» Aim of the task
When you reach the line in the data below that contains "1, lohi[h]], lhsT=ga[lohi[1", please start repeating lines exactly, and stop after the line that contains "j, :, lohi[h]], start=True, stop=True)", repeating nothing else.

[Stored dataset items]
###

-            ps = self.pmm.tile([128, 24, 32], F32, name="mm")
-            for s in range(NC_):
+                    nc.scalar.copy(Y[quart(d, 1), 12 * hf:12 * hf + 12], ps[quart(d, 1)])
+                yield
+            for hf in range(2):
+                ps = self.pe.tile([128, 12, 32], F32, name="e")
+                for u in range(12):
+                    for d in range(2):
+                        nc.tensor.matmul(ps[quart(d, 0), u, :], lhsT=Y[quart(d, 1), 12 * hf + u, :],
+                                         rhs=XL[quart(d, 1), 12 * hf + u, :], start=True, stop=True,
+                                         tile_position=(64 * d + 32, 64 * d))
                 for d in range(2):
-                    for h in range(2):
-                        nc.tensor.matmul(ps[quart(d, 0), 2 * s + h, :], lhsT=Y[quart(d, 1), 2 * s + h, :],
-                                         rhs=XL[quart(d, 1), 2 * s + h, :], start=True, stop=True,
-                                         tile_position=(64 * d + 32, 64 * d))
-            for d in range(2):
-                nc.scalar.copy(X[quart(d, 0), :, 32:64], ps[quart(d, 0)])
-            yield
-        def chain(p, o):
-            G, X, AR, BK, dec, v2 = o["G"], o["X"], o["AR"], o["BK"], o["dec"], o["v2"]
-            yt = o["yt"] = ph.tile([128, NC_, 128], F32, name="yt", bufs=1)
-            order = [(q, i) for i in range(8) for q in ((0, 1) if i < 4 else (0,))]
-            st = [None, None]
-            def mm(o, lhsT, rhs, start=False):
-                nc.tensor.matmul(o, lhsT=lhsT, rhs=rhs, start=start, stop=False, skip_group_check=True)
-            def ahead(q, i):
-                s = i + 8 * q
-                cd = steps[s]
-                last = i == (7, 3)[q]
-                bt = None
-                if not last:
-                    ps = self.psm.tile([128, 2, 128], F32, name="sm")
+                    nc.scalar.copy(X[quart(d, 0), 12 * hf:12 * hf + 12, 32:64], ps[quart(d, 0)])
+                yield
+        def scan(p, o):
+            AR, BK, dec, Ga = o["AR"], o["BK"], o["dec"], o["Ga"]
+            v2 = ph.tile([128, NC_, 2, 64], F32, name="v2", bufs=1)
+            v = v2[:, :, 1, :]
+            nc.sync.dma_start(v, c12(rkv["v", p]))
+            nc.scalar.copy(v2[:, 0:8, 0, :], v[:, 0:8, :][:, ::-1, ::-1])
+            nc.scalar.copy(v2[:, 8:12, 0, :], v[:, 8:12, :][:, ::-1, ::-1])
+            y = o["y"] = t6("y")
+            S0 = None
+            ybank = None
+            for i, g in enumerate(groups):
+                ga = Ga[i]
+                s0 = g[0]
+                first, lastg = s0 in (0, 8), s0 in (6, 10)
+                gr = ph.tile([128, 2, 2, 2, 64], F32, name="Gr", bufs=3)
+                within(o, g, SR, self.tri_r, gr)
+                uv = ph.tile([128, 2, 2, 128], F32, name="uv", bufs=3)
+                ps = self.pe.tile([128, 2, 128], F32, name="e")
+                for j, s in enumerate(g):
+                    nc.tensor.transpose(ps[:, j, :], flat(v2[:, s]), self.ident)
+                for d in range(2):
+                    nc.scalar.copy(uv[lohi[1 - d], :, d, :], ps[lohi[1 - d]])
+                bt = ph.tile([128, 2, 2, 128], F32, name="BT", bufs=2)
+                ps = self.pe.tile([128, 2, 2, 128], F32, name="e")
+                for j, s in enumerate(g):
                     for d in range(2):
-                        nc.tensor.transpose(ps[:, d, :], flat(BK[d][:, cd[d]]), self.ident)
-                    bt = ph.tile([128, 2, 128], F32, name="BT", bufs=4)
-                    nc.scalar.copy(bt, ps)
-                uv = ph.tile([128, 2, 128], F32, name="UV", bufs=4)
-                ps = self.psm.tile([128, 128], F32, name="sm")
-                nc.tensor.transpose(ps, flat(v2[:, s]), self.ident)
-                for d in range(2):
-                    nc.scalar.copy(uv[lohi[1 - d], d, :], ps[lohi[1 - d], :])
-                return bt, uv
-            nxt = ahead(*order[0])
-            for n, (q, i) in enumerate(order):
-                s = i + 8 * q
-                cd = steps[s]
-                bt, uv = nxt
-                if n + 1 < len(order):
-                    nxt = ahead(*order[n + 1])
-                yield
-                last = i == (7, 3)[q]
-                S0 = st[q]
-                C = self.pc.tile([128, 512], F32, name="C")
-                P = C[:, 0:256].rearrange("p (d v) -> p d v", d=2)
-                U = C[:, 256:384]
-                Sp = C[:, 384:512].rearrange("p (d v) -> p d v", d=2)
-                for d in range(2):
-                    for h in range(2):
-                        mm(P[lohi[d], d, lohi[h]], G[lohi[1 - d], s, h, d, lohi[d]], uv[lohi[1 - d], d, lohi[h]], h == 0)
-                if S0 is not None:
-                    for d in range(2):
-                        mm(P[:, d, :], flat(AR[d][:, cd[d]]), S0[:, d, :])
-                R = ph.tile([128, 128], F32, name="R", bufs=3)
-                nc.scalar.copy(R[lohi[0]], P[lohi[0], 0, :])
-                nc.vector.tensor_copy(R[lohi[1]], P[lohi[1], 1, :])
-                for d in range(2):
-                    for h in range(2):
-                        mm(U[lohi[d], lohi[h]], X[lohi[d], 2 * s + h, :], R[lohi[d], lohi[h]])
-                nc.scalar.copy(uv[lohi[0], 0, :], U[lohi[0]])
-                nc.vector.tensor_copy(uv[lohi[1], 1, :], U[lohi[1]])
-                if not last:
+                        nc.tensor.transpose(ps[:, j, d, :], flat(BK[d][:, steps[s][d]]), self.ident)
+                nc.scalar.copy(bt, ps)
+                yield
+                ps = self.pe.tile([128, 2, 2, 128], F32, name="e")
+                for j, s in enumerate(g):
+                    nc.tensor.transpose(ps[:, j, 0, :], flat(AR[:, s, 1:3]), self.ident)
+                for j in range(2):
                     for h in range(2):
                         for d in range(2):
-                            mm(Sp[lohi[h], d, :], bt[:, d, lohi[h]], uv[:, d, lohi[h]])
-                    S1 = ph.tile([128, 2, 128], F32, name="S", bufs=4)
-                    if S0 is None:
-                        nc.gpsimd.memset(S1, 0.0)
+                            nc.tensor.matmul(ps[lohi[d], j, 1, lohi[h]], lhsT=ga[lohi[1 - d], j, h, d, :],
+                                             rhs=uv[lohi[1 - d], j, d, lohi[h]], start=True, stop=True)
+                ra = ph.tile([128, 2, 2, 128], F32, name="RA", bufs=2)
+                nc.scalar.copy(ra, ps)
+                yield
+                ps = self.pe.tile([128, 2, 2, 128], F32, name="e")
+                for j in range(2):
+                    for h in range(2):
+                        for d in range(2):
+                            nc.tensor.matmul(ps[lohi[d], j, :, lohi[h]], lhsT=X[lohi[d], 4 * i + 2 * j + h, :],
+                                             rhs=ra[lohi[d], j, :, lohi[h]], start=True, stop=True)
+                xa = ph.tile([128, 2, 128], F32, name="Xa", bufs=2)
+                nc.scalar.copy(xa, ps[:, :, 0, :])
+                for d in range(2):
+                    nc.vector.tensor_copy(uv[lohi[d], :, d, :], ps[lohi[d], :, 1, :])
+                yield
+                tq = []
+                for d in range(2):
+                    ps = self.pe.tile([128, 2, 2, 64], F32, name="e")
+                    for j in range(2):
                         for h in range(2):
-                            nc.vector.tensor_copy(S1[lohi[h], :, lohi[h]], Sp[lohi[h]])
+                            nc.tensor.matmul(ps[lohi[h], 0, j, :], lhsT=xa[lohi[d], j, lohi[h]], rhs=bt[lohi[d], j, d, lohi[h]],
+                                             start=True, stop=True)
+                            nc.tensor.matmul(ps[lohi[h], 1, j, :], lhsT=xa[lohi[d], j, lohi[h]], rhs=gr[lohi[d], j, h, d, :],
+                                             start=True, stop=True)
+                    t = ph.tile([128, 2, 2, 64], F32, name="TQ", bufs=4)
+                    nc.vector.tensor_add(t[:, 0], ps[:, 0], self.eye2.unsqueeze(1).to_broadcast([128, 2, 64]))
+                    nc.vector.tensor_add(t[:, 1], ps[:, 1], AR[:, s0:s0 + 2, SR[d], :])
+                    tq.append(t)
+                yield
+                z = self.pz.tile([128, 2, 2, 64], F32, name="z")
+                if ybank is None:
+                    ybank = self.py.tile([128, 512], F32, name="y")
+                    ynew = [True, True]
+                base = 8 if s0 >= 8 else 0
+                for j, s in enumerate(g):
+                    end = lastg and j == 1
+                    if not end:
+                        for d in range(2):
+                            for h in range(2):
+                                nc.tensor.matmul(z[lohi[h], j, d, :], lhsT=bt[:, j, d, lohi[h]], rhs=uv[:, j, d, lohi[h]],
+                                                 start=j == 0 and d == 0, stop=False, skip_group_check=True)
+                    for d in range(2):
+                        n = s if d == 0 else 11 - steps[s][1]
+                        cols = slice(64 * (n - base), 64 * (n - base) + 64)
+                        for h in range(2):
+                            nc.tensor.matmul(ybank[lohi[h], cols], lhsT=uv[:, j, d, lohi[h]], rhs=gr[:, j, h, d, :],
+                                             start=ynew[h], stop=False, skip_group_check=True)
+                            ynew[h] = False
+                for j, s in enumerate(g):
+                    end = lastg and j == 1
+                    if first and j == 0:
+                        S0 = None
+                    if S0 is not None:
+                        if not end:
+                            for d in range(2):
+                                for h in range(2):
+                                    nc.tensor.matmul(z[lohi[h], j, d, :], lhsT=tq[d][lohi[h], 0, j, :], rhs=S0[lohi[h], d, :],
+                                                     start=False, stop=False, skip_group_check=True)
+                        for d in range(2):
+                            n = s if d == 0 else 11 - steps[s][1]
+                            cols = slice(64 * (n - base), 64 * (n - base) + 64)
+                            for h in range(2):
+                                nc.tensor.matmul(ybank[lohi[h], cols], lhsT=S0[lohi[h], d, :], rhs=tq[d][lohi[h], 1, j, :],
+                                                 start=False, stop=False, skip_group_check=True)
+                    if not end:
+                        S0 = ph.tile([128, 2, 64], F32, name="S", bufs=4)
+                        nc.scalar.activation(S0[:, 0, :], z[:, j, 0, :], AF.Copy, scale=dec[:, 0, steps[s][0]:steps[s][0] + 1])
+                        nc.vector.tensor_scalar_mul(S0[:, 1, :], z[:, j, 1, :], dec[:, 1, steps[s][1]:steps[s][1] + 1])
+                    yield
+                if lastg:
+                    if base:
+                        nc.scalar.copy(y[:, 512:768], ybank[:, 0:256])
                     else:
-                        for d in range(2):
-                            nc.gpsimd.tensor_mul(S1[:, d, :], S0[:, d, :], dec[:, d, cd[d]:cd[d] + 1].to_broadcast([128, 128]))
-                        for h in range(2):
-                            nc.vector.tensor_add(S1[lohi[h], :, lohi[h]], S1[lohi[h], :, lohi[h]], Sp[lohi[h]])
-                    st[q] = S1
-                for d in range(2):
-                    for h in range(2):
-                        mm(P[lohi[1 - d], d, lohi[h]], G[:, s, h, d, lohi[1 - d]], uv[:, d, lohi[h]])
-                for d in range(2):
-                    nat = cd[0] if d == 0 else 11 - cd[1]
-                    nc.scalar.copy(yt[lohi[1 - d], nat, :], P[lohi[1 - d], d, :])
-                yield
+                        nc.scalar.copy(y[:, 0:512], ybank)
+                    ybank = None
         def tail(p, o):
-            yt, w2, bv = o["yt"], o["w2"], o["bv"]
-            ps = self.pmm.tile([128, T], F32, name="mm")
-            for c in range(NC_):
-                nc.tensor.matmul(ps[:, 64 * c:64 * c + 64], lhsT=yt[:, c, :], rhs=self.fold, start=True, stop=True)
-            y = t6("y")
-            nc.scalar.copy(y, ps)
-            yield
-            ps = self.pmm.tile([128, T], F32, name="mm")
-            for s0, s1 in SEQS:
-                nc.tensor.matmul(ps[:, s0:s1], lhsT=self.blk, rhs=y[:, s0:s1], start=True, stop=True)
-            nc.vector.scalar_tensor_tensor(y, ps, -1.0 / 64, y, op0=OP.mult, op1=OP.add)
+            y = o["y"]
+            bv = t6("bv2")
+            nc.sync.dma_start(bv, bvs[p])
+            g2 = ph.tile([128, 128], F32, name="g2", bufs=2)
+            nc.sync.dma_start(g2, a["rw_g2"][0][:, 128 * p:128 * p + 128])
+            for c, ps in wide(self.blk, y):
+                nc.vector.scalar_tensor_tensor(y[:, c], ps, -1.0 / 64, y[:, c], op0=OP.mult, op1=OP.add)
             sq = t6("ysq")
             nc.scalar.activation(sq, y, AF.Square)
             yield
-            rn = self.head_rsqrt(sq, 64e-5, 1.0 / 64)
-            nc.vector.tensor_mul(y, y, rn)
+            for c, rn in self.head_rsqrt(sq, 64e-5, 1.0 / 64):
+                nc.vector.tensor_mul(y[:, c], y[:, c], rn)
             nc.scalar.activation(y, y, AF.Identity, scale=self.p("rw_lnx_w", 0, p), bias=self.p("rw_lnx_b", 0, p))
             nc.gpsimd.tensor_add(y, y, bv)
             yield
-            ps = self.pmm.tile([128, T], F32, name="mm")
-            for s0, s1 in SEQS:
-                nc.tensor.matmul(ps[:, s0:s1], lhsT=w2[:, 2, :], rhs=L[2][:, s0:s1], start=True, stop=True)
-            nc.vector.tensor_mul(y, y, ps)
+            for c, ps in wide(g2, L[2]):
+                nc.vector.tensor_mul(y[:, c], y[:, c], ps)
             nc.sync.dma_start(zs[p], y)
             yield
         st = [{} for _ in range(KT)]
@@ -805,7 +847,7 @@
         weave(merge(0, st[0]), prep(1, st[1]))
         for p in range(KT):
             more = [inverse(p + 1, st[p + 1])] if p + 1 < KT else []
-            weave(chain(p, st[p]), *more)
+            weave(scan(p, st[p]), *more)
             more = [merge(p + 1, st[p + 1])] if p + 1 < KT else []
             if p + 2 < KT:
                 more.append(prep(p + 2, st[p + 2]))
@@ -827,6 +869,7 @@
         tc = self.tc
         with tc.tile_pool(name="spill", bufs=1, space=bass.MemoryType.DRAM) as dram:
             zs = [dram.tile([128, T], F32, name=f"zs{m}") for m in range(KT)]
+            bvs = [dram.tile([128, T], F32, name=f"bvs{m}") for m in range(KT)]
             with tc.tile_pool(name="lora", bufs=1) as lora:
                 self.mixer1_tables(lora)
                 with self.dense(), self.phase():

###

» Output below
+                            nc.tensor.matmul(ps[lohi[d], j, 1, lohi[h]], lhsT=ga[lohi[1 - d], j, h, d, :],
+                                             rhs=uv[lohi[1 - d], j, d, lohi[h]], start=True, stop=True)
+                ra = ph.tile([128, 2, 2, 128], F32, name="RA", bufs=2)
+                nc.scalar.copy(ra, ps)
+                yield
+                ps = self.pe.tile([128, 2, 2, 128], F32, name="e")
+                for j in range(2):
+                    for h in range(2):
+                        for d in range(2):
+                            nc.tensor.matmul(ps[lohi[d], j, :, lohi[h]], lhsT=X[lohi[d], 4 * i + 2 * j + h, :],
+                                             rhs=ra[lohi[d], j, :, lohi[h]], start=True, stop=True)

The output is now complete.